• Exercise brief:
Find every line below with the string "after" and pick it out.

---

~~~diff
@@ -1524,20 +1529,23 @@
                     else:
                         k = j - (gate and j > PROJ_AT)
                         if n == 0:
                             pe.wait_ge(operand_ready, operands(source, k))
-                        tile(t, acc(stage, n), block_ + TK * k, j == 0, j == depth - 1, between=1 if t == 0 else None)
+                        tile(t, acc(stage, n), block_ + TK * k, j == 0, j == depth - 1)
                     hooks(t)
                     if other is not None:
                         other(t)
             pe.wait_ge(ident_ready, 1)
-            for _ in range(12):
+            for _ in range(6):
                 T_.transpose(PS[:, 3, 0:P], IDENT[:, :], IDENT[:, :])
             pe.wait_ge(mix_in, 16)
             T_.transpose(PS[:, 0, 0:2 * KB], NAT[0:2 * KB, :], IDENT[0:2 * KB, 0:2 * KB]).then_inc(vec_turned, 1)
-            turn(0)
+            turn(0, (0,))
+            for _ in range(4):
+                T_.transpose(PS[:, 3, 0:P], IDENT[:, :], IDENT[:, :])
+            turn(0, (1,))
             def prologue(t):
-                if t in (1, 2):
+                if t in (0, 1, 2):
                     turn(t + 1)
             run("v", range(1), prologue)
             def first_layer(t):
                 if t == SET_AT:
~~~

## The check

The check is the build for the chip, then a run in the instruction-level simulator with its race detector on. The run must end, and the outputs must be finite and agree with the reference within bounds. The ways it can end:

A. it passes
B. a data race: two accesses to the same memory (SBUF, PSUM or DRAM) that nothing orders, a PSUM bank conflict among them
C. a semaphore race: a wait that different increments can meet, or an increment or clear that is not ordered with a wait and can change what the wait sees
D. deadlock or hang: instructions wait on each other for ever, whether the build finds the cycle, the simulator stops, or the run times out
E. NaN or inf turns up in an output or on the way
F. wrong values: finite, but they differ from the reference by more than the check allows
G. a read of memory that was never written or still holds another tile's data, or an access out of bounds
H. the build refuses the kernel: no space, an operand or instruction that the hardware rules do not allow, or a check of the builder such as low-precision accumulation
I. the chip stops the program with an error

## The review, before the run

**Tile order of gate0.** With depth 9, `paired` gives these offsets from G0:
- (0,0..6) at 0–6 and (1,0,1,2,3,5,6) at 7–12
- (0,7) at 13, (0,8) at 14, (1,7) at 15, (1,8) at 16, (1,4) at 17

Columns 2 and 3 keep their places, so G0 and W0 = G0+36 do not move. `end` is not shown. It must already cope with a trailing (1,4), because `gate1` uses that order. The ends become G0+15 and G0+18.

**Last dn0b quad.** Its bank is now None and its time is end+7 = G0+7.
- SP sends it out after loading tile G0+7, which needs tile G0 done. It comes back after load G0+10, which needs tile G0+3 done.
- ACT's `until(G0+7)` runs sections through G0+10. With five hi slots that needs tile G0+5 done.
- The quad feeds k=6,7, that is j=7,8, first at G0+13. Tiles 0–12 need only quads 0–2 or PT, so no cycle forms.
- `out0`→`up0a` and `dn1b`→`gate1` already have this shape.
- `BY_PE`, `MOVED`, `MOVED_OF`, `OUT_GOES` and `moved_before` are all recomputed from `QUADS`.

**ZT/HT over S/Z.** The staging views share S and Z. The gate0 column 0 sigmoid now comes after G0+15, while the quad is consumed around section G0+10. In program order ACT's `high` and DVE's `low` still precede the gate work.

---

• Solution for this exercise:
- SP sends it out after loading tile G0+7, which needs tile G0 done. It comes back after load G0+10, which needs tile G0+3 done.
**ZT/HT over S/Z.** The staging views share S and Z. The gate0 column 0 sigmoid now comes after G0+15, while the quad is consumed around section G0+10. In program order ACT's `high` and DVE's `low` still precede the gate work.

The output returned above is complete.